**EXERCISE DETAILS:**
Using the records below, repeat exactly the lines from the one holding "a0: bfloat16 [1, 512]" through the one holding "for name, (base, spread)", both ends included, and no others.

───── RECORDS SUPPLIED ─────

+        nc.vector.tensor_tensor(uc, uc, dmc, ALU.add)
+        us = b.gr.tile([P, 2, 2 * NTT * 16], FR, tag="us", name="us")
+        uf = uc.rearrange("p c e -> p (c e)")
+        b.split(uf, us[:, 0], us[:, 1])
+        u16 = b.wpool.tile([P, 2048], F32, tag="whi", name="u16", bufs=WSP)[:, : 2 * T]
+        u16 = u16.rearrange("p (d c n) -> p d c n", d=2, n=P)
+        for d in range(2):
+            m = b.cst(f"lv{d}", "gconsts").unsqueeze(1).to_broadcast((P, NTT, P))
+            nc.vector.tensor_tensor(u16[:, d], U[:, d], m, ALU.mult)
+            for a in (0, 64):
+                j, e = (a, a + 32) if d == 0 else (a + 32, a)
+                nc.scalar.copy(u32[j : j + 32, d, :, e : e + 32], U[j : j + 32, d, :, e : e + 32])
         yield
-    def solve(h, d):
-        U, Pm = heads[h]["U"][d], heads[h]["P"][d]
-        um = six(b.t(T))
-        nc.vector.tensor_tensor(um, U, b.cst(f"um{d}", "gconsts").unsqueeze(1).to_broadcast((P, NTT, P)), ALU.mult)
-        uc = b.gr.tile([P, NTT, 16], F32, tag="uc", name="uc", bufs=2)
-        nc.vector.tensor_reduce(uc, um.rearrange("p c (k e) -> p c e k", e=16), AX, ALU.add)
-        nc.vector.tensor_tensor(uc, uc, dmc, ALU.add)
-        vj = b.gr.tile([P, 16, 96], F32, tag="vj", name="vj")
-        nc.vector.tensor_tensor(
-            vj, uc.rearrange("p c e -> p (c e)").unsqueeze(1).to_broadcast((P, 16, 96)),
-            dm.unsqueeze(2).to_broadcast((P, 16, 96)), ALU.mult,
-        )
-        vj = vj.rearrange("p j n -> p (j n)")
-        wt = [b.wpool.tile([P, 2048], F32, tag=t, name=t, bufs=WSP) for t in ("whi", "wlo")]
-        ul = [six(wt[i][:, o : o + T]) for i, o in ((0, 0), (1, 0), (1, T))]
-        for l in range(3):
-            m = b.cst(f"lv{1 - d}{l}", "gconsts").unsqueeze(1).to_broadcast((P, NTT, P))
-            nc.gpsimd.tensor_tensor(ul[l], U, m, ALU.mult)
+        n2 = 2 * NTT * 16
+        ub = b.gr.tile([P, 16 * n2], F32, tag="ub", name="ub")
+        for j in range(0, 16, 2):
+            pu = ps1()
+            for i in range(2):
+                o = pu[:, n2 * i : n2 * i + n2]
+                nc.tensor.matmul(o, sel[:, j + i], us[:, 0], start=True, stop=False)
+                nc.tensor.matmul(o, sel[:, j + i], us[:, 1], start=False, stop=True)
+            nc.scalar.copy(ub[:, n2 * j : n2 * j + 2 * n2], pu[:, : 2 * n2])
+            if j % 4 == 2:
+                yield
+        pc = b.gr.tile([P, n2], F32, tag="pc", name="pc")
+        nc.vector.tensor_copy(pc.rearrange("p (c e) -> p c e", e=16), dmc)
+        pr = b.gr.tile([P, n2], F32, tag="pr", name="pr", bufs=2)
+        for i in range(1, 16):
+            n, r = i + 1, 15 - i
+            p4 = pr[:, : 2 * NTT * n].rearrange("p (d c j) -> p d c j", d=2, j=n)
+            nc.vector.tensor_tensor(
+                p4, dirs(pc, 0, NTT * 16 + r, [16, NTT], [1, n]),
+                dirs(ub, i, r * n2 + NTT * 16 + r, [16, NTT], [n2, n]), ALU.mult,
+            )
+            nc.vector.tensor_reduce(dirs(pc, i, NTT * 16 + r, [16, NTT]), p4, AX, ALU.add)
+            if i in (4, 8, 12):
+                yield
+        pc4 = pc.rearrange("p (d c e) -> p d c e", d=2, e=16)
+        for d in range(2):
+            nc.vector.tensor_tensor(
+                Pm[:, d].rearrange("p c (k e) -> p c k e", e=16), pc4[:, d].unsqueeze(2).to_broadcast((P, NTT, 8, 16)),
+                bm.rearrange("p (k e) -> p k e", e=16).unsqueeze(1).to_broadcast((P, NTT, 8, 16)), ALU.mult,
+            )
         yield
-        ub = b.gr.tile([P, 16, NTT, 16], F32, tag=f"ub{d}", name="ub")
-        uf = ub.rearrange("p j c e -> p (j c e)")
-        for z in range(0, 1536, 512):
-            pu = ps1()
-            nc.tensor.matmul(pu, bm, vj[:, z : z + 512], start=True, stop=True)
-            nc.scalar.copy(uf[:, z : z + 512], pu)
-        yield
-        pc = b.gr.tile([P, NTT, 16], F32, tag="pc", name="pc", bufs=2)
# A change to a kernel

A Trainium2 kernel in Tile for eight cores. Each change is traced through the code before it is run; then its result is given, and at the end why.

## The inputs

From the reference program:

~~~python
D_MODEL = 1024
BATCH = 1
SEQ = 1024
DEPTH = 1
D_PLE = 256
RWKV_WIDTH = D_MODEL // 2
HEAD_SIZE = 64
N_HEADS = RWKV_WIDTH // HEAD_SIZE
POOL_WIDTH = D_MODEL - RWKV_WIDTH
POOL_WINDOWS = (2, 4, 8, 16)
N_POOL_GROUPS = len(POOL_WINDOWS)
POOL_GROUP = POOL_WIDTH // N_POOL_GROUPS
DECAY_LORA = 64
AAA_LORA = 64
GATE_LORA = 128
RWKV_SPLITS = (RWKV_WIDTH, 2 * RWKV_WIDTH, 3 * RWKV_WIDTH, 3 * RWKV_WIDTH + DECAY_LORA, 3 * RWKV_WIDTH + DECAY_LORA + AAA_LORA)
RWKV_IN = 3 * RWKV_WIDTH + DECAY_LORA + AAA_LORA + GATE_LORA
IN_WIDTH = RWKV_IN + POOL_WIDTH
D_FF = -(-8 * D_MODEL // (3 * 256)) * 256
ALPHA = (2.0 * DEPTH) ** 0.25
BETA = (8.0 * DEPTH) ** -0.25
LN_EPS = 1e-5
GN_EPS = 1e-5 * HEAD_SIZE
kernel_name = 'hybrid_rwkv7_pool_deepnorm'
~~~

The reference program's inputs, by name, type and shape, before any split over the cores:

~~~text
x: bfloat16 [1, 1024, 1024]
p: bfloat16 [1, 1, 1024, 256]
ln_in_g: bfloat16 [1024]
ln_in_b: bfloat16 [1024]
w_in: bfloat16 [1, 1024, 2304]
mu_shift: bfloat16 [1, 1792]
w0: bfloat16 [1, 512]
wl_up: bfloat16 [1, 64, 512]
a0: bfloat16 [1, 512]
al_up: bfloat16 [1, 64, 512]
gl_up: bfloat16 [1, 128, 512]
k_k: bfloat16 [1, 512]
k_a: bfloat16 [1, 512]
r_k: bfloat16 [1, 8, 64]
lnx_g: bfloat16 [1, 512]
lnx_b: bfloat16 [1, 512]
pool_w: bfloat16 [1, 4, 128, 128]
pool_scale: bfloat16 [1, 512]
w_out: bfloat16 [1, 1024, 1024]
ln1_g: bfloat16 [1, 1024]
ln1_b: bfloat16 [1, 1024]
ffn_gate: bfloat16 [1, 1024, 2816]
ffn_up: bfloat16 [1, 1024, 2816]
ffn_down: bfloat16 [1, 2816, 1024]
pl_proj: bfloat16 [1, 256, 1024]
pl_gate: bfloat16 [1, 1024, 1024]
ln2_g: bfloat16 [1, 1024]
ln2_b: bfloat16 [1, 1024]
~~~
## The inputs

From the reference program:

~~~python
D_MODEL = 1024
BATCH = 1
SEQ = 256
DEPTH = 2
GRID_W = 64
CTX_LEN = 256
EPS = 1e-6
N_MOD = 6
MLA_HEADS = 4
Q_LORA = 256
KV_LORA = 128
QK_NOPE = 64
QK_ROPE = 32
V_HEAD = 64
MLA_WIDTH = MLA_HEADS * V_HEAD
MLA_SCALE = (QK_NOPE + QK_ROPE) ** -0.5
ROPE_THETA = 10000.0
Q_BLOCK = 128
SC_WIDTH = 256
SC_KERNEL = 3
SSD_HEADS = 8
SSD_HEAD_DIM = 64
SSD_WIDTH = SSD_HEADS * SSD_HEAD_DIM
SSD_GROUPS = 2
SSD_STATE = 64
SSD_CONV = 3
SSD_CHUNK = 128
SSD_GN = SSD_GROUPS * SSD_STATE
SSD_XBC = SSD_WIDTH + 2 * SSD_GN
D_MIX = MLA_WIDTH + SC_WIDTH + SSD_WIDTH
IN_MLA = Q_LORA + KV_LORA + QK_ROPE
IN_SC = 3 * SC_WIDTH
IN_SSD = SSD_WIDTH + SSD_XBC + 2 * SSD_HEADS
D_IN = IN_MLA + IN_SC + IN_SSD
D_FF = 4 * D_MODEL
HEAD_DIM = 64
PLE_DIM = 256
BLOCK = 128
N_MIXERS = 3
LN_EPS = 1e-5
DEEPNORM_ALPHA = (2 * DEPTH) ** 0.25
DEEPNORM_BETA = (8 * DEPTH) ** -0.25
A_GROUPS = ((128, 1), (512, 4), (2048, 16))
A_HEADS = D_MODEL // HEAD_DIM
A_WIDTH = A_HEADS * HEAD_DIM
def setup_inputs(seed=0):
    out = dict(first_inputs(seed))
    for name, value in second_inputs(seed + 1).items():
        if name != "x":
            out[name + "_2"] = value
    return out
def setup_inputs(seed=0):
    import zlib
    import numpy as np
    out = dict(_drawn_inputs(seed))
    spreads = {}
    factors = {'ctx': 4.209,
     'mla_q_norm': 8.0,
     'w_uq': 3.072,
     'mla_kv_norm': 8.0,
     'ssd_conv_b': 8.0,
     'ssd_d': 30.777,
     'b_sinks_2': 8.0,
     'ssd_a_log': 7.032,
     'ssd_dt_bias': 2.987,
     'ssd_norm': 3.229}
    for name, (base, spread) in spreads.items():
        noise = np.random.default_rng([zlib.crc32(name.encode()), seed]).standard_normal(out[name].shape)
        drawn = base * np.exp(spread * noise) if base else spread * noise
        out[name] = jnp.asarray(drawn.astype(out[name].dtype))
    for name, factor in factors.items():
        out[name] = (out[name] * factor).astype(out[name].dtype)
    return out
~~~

─────

**RESULT:**
a0: bfloat16 [1, 512]
al_up: bfloat16 [1, 64, 512]
gl_up: bfloat16 [1, 128, 512]
k_k: bfloat16 [1, 512]
k_a: bfloat16 [1, 512]
r_k: bfloat16 [1, 8, 64]
lnx_g: bfloat16 [1, 512]
lnx_b: bfloat16 [1, 512]
pool_w: bfloat16 [1, 4, 128, 128]
pool_scale: bfloat16 [1, 512]
w_out: bfloat16 [1, 1024, 1024]
ln1_g: bfloat16 [1, 1024]
ln1_b: bfloat16 [1, 1024]
ffn_gate: bfloat16 [1, 1024, 2816]
ffn_up: bfloat16 [1, 1024, 2816]
ffn_down: bfloat16 [1, 2816, 1024]
pl_proj: bfloat16 [1, 256, 1024]
pl_gate: bfloat16 [1, 1024, 1024]
ln2_g: bfloat16 [1, 1024]
ln2_b: bfloat16 [1, 1024]
~~~
## The inputs

From the reference program:

~~~python
D_MODEL = 1024
BATCH = 1
SEQ = 256
DEPTH = 2
GRID_W = 64
CTX_LEN = 256
EPS = 1e-6
N_MOD = 6
MLA_HEADS = 4
Q_LORA = 256
KV_LORA = 128
QK_NOPE = 64
QK_ROPE = 32
V_HEAD = 64
MLA_WIDTH = MLA_HEADS * V_HEAD
MLA_SCALE = (QK_NOPE + QK_ROPE) ** -0.5
ROPE_THETA = 10000.0
Q_BLOCK = 128
SC_WIDTH = 256
SC_KERNEL = 3
SSD_HEADS = 8
SSD_HEAD_DIM = 64
SSD_WIDTH = SSD_HEADS * SSD_HEAD_DIM
SSD_GROUPS = 2
SSD_STATE = 64
SSD_CONV = 3
SSD_CHUNK = 128
SSD_GN = SSD_GROUPS * SSD_STATE
SSD_XBC = SSD_WIDTH + 2 * SSD_GN
D_MIX = MLA_WIDTH + SC_WIDTH + SSD_WIDTH
IN_MLA = Q_LORA + KV_LORA + QK_ROPE
IN_SC = 3 * SC_WIDTH
IN_SSD = SSD_WIDTH + SSD_XBC + 2 * SSD_HEADS
D_IN = IN_MLA + IN_SC + IN_SSD
D_FF = 4 * D_MODEL
HEAD_DIM = 64
PLE_DIM = 256
BLOCK = 128
N_MIXERS = 3
LN_EPS = 1e-5
DEEPNORM_ALPHA = (2 * DEPTH) ** 0.25
DEEPNORM_BETA = (8 * DEPTH) ** -0.25
A_GROUPS = ((128, 1), (512, 4), (2048, 16))
A_HEADS = D_MODEL // HEAD_DIM
A_WIDTH = A_HEADS * HEAD_DIM
def setup_inputs(seed=0):
    out = dict(first_inputs(seed))
    for name, value in second_inputs(seed + 1).items():
        if name != "x":
            out[name + "_2"] = value
    return out
def setup_inputs(seed=0):
    import zlib
    import numpy as np
    out = dict(_drawn_inputs(seed))
    spreads = {}
    factors = {'ctx': 4.209,
     'mla_q_norm': 8.0,
     'w_uq': 3.072,
     'mla_kv_norm': 8.0,
     'ssd_conv_b': 8.0,
     'ssd_d': 30.777,
     'b_sinks_2': 8.0,
     'ssd_a_log': 7.032,
     'ssd_dt_bias': 2.987,
     'ssd_norm': 3.229}
    for name, (base, spread) in spreads.items():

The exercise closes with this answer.